§ ABOUT THIS EXERCISE: Could you filter the records below and keep only the lines with the word "ident"?

**** SUPPLIED ENTRIES ****

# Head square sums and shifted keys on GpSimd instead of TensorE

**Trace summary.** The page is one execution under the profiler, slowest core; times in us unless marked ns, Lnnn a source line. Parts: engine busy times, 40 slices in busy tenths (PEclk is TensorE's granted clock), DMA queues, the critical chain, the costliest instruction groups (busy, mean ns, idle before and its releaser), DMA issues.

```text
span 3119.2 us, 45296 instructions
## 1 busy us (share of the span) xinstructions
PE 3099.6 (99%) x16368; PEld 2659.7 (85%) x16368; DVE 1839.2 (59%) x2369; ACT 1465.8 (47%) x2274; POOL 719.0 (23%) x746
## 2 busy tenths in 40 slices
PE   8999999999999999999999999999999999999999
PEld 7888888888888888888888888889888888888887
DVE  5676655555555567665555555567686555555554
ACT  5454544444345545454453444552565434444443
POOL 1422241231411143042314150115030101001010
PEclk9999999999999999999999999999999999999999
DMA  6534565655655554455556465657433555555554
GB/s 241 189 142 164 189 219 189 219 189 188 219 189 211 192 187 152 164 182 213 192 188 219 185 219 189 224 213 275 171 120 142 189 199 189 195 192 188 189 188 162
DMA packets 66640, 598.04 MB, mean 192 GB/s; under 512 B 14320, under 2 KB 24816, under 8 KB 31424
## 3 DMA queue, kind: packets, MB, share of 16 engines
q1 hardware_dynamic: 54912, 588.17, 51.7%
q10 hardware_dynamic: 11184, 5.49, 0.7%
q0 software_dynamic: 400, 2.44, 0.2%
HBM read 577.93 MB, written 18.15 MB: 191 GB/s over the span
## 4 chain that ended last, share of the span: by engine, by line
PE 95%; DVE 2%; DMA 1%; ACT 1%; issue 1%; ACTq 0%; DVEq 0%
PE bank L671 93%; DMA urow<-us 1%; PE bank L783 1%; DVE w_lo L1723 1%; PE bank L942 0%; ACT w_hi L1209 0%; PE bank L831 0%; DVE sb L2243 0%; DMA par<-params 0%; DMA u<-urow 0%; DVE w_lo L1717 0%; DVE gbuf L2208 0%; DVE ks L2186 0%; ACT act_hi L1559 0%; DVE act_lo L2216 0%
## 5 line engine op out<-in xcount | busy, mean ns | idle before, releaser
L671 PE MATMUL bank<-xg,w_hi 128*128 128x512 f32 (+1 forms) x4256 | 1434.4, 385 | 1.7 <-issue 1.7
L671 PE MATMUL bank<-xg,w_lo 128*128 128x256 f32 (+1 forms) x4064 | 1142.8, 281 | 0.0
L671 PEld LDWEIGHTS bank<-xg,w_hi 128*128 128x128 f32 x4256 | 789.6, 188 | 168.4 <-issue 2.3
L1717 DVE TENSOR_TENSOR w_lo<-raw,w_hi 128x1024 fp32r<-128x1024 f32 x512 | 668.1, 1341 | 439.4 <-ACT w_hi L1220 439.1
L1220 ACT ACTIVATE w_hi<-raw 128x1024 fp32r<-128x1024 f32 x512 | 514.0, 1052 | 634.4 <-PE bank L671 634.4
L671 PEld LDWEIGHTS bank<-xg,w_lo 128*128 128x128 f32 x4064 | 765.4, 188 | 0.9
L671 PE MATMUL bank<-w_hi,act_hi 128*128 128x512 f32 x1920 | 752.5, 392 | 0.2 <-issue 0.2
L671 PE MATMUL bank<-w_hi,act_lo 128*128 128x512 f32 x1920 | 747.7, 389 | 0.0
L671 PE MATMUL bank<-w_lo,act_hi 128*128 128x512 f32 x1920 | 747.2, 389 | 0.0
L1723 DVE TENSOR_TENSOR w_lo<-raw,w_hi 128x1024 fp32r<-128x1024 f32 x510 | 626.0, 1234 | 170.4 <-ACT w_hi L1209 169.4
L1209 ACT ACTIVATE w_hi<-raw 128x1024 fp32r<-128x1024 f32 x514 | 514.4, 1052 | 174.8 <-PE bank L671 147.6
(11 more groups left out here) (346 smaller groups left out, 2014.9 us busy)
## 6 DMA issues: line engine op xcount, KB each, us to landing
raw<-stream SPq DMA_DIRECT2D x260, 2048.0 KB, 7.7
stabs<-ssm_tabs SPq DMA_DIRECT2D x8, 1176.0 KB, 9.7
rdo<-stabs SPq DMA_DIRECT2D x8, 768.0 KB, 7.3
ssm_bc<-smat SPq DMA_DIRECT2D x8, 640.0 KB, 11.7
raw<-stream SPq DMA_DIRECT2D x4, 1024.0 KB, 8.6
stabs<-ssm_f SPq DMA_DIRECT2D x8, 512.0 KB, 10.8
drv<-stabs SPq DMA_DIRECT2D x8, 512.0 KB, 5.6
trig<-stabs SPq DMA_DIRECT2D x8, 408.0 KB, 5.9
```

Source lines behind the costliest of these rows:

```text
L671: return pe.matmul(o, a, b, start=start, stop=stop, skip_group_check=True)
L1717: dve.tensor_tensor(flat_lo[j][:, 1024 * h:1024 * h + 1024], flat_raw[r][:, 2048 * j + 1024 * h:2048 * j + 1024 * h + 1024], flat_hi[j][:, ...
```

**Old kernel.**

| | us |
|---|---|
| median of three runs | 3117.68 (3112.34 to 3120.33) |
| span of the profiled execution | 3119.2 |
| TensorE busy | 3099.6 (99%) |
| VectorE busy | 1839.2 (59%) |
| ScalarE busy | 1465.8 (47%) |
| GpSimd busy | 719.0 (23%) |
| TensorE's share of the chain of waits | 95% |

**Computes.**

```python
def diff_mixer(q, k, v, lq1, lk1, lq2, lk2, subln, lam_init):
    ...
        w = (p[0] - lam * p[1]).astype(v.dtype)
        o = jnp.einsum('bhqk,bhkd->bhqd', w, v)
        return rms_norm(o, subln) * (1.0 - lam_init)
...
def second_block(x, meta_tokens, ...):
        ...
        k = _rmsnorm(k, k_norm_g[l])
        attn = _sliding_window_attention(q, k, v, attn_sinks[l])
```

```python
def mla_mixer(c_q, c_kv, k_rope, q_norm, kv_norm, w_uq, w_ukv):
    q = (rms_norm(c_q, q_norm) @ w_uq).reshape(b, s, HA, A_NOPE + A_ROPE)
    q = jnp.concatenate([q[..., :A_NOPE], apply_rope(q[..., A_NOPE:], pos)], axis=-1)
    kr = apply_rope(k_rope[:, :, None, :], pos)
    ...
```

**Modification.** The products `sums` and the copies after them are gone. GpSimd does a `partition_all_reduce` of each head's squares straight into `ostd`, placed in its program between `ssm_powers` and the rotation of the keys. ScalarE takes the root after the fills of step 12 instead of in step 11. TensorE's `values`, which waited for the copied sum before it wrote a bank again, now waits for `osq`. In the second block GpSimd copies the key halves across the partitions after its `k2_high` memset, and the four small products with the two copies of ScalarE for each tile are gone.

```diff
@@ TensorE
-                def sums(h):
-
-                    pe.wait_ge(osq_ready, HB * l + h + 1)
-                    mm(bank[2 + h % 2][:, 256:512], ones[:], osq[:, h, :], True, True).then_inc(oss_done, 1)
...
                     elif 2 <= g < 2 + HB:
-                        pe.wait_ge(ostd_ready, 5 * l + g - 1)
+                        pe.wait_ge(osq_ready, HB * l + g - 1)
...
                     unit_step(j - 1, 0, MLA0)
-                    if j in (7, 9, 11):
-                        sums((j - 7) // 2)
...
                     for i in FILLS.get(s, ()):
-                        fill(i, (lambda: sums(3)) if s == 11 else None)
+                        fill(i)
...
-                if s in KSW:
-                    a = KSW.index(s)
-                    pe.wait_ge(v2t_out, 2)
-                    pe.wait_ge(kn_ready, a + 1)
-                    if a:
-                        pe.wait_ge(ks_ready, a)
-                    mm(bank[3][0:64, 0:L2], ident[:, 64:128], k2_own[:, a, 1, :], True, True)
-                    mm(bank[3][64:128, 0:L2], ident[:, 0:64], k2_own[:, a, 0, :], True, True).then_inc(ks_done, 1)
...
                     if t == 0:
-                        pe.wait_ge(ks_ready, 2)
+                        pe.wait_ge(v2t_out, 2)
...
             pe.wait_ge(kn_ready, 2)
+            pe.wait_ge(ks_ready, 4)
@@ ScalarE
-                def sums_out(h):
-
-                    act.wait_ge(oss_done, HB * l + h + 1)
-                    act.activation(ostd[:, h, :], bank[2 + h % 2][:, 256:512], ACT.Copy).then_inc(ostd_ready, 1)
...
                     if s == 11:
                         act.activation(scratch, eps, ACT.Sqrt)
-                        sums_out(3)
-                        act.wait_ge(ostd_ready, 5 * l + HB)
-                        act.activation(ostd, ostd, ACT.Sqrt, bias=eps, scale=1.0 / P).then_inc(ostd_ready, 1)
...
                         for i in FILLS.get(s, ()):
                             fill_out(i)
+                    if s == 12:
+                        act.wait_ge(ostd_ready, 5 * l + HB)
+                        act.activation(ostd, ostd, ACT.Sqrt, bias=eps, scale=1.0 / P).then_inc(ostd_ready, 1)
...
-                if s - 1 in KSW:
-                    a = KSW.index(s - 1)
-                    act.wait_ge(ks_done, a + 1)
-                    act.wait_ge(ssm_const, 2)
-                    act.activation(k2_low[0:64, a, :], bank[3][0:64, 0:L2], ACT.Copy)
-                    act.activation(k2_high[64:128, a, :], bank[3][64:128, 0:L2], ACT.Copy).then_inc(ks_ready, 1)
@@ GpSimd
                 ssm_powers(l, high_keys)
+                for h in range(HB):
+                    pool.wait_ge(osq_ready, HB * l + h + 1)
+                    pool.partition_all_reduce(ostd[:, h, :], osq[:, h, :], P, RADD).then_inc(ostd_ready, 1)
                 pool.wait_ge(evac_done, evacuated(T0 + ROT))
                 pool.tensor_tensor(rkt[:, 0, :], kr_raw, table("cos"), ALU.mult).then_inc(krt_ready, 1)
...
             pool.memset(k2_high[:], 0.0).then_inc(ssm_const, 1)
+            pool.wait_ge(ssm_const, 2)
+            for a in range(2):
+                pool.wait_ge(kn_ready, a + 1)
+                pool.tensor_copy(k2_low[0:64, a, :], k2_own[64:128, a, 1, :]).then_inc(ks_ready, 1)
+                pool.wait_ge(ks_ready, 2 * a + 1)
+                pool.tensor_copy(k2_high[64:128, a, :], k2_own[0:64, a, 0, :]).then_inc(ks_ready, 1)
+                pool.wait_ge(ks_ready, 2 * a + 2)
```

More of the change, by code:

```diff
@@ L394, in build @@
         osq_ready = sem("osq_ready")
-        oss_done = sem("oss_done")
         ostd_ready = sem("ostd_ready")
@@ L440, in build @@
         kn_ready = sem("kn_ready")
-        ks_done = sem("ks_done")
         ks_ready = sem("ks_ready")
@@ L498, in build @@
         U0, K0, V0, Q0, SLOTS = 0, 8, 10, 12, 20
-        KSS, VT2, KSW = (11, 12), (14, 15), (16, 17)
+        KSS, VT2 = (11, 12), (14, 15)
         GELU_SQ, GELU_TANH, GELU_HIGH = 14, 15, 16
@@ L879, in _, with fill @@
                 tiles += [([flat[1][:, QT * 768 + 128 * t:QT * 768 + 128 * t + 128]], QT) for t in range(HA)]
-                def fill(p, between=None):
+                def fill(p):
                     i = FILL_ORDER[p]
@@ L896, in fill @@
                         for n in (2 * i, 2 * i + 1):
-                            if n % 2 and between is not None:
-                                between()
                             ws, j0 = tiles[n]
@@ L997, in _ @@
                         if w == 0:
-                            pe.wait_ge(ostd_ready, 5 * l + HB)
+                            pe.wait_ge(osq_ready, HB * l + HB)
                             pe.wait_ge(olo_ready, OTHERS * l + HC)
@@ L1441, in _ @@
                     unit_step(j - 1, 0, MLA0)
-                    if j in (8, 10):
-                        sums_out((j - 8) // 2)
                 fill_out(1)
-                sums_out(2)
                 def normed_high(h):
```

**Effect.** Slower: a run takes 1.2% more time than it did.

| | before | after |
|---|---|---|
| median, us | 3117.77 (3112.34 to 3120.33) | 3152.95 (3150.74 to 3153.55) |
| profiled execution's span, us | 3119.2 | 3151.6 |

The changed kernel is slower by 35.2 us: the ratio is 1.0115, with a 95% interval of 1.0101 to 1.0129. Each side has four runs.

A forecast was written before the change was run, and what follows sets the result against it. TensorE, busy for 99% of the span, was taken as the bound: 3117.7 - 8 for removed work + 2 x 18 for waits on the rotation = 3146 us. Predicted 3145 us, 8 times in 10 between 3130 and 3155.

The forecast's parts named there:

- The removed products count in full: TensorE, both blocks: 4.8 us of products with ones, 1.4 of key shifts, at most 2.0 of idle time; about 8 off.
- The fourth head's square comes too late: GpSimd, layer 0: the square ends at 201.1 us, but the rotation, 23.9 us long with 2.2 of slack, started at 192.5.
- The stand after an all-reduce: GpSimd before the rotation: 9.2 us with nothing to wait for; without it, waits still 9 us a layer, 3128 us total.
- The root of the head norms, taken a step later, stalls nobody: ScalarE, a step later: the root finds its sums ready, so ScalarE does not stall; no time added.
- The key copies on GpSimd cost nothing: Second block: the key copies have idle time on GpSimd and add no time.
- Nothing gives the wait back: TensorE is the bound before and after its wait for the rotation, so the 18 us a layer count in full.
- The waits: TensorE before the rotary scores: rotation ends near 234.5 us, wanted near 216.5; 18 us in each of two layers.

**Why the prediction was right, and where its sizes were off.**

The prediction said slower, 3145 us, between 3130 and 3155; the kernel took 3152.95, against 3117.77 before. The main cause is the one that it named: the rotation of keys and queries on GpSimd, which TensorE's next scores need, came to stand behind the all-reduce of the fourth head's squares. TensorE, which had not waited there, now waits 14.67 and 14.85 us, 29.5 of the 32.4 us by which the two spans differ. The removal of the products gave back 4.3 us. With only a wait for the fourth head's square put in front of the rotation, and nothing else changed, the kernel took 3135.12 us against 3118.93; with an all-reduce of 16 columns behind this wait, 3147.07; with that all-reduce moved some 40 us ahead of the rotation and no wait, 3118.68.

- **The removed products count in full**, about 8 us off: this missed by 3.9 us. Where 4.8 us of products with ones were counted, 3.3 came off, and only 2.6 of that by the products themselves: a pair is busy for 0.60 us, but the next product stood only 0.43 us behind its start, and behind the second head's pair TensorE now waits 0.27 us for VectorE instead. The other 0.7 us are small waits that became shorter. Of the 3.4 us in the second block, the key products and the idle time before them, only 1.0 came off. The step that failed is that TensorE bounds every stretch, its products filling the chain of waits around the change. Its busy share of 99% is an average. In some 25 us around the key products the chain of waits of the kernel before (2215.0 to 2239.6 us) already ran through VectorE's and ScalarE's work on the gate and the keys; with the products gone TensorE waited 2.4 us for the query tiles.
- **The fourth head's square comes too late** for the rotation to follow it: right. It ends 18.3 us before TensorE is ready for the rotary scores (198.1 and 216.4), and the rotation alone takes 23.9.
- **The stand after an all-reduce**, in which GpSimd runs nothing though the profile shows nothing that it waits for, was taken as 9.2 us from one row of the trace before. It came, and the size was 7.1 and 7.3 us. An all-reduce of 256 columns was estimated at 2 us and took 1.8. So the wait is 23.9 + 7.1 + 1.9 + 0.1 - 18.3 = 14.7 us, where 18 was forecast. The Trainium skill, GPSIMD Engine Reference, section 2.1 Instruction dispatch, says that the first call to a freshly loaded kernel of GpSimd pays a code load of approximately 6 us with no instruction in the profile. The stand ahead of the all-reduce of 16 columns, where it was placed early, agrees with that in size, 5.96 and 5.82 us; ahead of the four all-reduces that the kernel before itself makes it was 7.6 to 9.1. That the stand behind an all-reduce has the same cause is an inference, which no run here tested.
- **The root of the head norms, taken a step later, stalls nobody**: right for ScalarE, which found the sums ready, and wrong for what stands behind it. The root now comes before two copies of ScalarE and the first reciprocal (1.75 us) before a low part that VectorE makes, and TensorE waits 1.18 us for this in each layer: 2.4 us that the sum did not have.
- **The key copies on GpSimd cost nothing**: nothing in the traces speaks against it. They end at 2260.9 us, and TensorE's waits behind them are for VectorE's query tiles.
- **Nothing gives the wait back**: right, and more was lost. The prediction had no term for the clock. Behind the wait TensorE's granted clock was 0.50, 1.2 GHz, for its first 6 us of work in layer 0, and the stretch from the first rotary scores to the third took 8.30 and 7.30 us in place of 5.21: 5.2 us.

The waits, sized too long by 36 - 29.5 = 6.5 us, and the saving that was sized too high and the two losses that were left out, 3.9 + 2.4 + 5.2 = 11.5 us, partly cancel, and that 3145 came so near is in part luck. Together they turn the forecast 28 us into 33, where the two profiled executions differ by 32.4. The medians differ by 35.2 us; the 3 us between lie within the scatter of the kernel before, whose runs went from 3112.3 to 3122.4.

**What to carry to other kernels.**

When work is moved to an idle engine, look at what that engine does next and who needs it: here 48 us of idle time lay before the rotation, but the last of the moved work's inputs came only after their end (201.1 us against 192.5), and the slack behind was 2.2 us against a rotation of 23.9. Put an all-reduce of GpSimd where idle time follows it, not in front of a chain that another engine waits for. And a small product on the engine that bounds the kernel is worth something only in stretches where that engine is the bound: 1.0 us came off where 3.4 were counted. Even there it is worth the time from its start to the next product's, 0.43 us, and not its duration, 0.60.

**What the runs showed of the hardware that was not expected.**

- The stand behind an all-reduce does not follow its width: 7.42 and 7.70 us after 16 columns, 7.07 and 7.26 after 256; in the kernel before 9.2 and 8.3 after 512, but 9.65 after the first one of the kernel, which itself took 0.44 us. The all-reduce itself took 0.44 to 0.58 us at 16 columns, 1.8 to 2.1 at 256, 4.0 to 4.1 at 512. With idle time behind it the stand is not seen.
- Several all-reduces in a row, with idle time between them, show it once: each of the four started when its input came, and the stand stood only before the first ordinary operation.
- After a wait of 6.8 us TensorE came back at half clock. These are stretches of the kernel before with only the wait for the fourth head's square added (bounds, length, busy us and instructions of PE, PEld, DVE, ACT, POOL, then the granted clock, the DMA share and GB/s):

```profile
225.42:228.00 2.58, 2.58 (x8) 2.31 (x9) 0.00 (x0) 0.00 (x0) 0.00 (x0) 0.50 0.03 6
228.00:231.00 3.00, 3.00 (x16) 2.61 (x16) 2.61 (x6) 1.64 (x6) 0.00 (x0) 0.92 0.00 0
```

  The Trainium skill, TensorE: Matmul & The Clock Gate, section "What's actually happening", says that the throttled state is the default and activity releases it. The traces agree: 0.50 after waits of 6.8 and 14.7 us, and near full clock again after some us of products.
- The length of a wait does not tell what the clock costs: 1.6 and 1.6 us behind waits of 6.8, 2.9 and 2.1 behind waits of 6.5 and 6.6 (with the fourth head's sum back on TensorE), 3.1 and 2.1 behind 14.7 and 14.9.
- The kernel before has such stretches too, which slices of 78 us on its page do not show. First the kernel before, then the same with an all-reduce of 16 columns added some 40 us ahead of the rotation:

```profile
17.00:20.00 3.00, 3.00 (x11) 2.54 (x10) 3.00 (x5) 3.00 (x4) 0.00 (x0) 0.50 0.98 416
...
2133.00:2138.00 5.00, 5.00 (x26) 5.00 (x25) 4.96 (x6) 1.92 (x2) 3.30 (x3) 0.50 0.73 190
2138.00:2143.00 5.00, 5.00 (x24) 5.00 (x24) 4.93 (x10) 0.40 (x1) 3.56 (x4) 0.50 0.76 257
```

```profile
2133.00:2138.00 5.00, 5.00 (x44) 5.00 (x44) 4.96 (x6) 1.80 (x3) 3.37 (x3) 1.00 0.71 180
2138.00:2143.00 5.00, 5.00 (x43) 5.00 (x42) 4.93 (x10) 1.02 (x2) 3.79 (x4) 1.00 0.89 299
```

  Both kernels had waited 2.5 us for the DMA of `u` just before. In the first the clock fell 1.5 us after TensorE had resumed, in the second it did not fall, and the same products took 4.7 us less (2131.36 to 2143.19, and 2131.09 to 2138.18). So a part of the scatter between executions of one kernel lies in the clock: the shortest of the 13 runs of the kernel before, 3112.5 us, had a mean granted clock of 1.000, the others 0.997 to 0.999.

****

§ ANSWER AREA:
-                    mm(bank[3][0:64, 0:L2], ident[:, 64:128], k2_own[:, a, 1, :], True, True)
-                    mm(bank[3][64:128, 0:L2], ident[:, 0:64], k2_own[:, a, 0, :], True, True).then_inc(ks_done, 1)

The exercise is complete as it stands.